(EXERCISE DATA)
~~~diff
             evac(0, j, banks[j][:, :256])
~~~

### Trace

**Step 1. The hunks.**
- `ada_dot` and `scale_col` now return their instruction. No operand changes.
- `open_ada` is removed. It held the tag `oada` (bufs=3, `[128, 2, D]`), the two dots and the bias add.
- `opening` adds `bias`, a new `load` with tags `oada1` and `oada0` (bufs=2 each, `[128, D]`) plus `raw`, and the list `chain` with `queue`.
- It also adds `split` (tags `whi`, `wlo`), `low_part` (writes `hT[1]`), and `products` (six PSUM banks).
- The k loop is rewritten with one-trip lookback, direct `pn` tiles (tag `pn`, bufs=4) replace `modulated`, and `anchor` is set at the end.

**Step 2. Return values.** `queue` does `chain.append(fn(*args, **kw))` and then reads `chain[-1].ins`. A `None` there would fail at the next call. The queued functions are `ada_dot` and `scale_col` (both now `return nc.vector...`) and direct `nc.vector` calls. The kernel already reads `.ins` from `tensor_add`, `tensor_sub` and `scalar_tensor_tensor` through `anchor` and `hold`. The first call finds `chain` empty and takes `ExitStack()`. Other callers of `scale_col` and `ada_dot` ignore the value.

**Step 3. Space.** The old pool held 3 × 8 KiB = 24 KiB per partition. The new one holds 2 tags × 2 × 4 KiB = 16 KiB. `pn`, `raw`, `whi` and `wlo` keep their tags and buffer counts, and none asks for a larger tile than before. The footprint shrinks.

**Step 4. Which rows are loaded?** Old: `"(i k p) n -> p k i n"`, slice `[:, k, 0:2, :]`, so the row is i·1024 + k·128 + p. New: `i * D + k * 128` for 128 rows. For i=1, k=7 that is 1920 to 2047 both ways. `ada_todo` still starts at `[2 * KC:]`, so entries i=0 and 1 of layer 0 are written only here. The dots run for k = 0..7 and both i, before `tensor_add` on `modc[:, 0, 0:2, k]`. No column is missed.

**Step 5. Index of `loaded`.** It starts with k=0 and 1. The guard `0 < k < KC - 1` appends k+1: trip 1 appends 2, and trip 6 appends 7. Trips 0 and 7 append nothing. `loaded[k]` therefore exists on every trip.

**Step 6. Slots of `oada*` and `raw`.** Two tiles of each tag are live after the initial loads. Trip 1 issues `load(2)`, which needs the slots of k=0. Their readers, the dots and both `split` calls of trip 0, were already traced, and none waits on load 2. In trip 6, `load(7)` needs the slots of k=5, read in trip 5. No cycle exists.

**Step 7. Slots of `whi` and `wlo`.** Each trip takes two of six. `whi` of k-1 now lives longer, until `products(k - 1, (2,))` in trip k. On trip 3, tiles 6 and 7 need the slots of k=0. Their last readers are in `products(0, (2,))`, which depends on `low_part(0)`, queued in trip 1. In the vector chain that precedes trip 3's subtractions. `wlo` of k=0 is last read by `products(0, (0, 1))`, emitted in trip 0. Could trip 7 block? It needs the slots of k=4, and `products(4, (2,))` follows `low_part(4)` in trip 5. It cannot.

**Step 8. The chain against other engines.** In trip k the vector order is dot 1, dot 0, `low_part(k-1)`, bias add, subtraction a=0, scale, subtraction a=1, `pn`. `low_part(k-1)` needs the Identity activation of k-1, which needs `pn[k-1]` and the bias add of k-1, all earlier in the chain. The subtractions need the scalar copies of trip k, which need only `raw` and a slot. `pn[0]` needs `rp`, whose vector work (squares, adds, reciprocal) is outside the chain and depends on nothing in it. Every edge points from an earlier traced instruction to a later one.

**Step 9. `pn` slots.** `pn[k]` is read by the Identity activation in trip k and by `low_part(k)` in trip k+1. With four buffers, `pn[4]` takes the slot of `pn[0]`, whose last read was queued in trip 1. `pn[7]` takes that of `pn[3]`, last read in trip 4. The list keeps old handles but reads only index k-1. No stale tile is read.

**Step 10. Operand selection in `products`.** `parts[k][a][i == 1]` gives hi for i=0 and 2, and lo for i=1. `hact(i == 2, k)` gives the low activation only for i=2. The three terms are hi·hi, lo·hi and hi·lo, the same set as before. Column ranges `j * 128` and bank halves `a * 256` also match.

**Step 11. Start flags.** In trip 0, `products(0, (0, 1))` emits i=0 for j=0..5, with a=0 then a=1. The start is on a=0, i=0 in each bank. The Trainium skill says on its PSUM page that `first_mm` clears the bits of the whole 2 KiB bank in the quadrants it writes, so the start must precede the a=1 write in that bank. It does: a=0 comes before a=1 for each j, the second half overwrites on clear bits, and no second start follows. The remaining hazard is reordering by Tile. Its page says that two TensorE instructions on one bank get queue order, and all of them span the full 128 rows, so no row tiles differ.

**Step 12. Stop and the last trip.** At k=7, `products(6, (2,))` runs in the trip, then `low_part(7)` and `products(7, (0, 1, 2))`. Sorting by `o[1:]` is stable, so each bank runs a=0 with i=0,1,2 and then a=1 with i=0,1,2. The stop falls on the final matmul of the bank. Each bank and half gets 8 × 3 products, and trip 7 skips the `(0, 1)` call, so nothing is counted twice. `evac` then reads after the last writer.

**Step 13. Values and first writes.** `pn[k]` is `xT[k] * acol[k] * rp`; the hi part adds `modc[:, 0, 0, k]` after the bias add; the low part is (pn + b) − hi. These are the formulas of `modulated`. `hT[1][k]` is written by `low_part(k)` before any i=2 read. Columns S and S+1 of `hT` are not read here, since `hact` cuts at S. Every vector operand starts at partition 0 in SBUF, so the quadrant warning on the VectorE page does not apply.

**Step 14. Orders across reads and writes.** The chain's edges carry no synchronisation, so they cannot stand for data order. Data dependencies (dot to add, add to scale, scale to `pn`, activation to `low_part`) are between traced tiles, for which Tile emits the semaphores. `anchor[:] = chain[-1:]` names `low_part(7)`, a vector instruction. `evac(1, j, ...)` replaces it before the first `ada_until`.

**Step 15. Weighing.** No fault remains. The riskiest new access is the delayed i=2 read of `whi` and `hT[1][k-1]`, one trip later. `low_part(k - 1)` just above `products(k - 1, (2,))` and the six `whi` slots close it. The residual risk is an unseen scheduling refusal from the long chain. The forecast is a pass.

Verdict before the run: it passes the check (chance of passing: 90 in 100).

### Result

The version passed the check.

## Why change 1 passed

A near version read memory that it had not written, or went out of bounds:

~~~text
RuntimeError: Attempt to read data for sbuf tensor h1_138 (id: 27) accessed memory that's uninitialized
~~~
(End EXERCISE DATA)
## WHAT IS BEING ASKED
Would you print all of the records exactly as they were given?

## SOLVED EXERCISE
~~~diff
             evac(0, j, banks[j][:, :256])
~~~

### Trace

**Step 1. The hunks.**
- `ada_dot` and `scale_col` now return their instruction. No operand changes.
- `open_ada` is removed. It held the tag `oada` (bufs=3, `[128, 2, D]`), the two dots and the bias add.
- `opening` adds `bias`, a new `load` with tags `oada1` and `oada0` (bufs=2 each, `[128, D]`) plus `raw`, and the list `chain` with `queue`.
- It also adds `split` (tags `whi`, `wlo`), `low_part` (writes `hT[1]`), and `products` (six PSUM banks).
- The k loop is rewritten with one-trip lookback, direct `pn` tiles (tag `pn`, bufs=4) replace `modulated`, and `anchor` is set at the end.

**Step 2. Return values.** `queue` does `chain.append(fn(*args, **kw))` and then reads `chain[-1].ins`. A `None` there would fail at the next call. The queued functions are `ada_dot` and `scale_col` (both now `return nc.vector...`) and direct `nc.vector` calls. The kernel already reads `.ins` from `tensor_add`, `tensor_sub` and `scalar_tensor_tensor` through `anchor` and `hold`. The first call finds `chain` empty and takes `ExitStack()`. Other callers of `scale_col` and `ada_dot` ignore the value.

**Step 3. Space.** The old pool held 3 × 8 KiB = 24 KiB per partition. The new one holds 2 tags × 2 × 4 KiB = 16 KiB. `pn`, `raw`, `whi` and `wlo` keep their tags and buffer counts, and none asks for a larger tile than before. The footprint shrinks.

**Step 4. Which rows are loaded?** Old: `"(i k p) n -> p k i n"`, slice `[:, k, 0:2, :]`, so the row is i·1024 + k·128 + p. New: `i * D + k * 128` for 128 rows. For i=1, k=7 that is 1920 to 2047 both ways. `ada_todo` still starts at `[2 * KC:]`, so entries i=0 and 1 of layer 0 are written only here. The dots run for k = 0..7 and both i, before `tensor_add` on `modc[:, 0, 0:2, k]`. No column is missed.

**Step 5. Index of `loaded`.** It starts with k=0 and 1. The guard `0 < k < KC - 1` appends k+1: trip 1 appends 2, and trip 6 appends 7. Trips 0 and 7 append nothing. `loaded[k]` therefore exists on every trip.

**Step 6. Slots of `oada*` and `raw`.** Two tiles of each tag are live after the initial loads. Trip 1 issues `load(2)`, which needs the slots of k=0. Their readers, the dots and both `split` calls of trip 0, were already traced, and none waits on load 2. In trip 6, `load(7)` needs the slots of k=5, read in trip 5. No cycle exists.

**Step 7. Slots of `whi` and `wlo`.** Each trip takes two of six. `whi` of k-1 now lives longer, until `products(k - 1, (2,))` in trip k. On trip 3, tiles 6 and 7 need the slots of k=0. Their last readers are in `products(0, (2,))`, which depends on `low_part(0)`, queued in trip 1. In the vector chain that precedes trip 3's subtractions. `wlo` of k=0 is last read by `products(0, (0, 1))`, emitted in trip 0. Could trip 7 block? It needs the slots of k=4, and `products(4, (2,))` follows `low_part(4)` in trip 5. It cannot.

**Step 8. The chain against other engines.** In trip k the vector order is dot 1, dot 0, `low_part(k-1)`, bias add, subtraction a=0, scale, subtraction a=1, `pn`. `low_part(k-1)` needs the Identity activation of k-1, which needs `pn[k-1]` and the bias add of k-1, all earlier in the chain. The subtractions need the scalar copies of trip k, which need only `raw` and a slot. `pn[0]` needs `rp`, whose vector work (squares, adds, reciprocal) is outside the chain and depends on nothing in it. Every edge points from an earlier traced instruction to a later one.

**Step 9. `pn` slots.** `pn[k]` is read by the Identity activation in trip k and by `low_part(k)` in trip k+1. With four buffers, `pn[4]` takes the slot of `pn[0]`, whose last read was queued in trip 1. `pn[7]` takes that of `pn[3]`, last read in trip 4. The list keeps old handles but reads only index k-1. No stale tile is read.

**Step 10. Operand selection in `products`.** `parts[k][a][i == 1]` gives hi for i=0 and 2, and lo for i=1. `hact(i == 2, k)` gives the low activation only for i=2. The three terms are hi·hi, lo·hi and hi·lo, the same set as before. Column ranges `j * 128` and bank halves `a * 256` also match.

**Step 11. Start flags.** In trip 0, `products(0, (0, 1))` emits i=0 for j=0..5, with a=0 then a=1. The start is on a=0, i=0 in each bank. The Trainium skill says on its PSUM page that `first_mm` clears the bits of the whole 2 KiB bank in the quadrants it writes, so the start must precede the a=1 write in that bank. It does: a=0 comes before a=1 for each j, the second half overwrites on clear bits, and no second start follows. The remaining hazard is reordering by Tile. Its page says that two TensorE instructions on one bank get queue order, and all of them span the full 128 rows, so no row tiles differ.

**Step 12. Stop and the last trip.** At k=7, `products(6, (2,))` runs in the trip, then `low_part(7)` and `products(7, (0, 1, 2))`. Sorting by `o[1:]` is stable, so each bank runs a=0 with i=0,1,2 and then a=1 with i=0,1,2. The stop falls on the final matmul of the bank. Each bank and half gets 8 × 3 products, and trip 7 skips the `(0, 1)` call, so nothing is counted twice. `evac` then reads after the last writer.

**Step 13. Values and first writes.** `pn[k]` is `xT[k] * acol[k] * rp`; the hi part adds `modc[:, 0, 0, k]` after the bias add; the low part is (pn + b) − hi. These are the formulas of `modulated`. `hT[1][k]` is written by `low_part(k)` before any i=2 read. Columns S and S+1 of `hT` are not read here, since `hact` cuts at S. Every vector operand starts at partition 0 in SBUF, so the quadrant warning on the VectorE page does not apply.

**Step 14. Orders across reads and writes.** The chain's edges carry no synchronisation, so they cannot stand for data order. Data dependencies (dot to add, add to scale, scale to `pn`, activation to `low_part`) are between traced tiles, for which Tile emits the semaphores. `anchor[:] = chain[-1:]` names `low_part(7)`, a vector instruction. `evac(1, j, ...)` replaces it before the first `ada_until`.

**Step 15. Weighing.** No fault remains. The riskiest new access is the delayed i=2 read of `whi` and `hT[1][k-1]`, one trip later. `low_part(k - 1)` just above `products(k - 1, (2,))` and the six `whi` slots close it. The residual risk is an unseen scheduling refusal from the long chain. The forecast is a pass.

Verdict before the run: it passes the check (chance of passing: 90 in 100).

### Result

The version passed the check.

## Why change 1 passed

A near version read memory that it had not written, or went out of bounds:

~~~text
RuntimeError: Attempt to read data for sbuf tensor h1_138 (id: 27) accessed memory that's uninitialized
~~~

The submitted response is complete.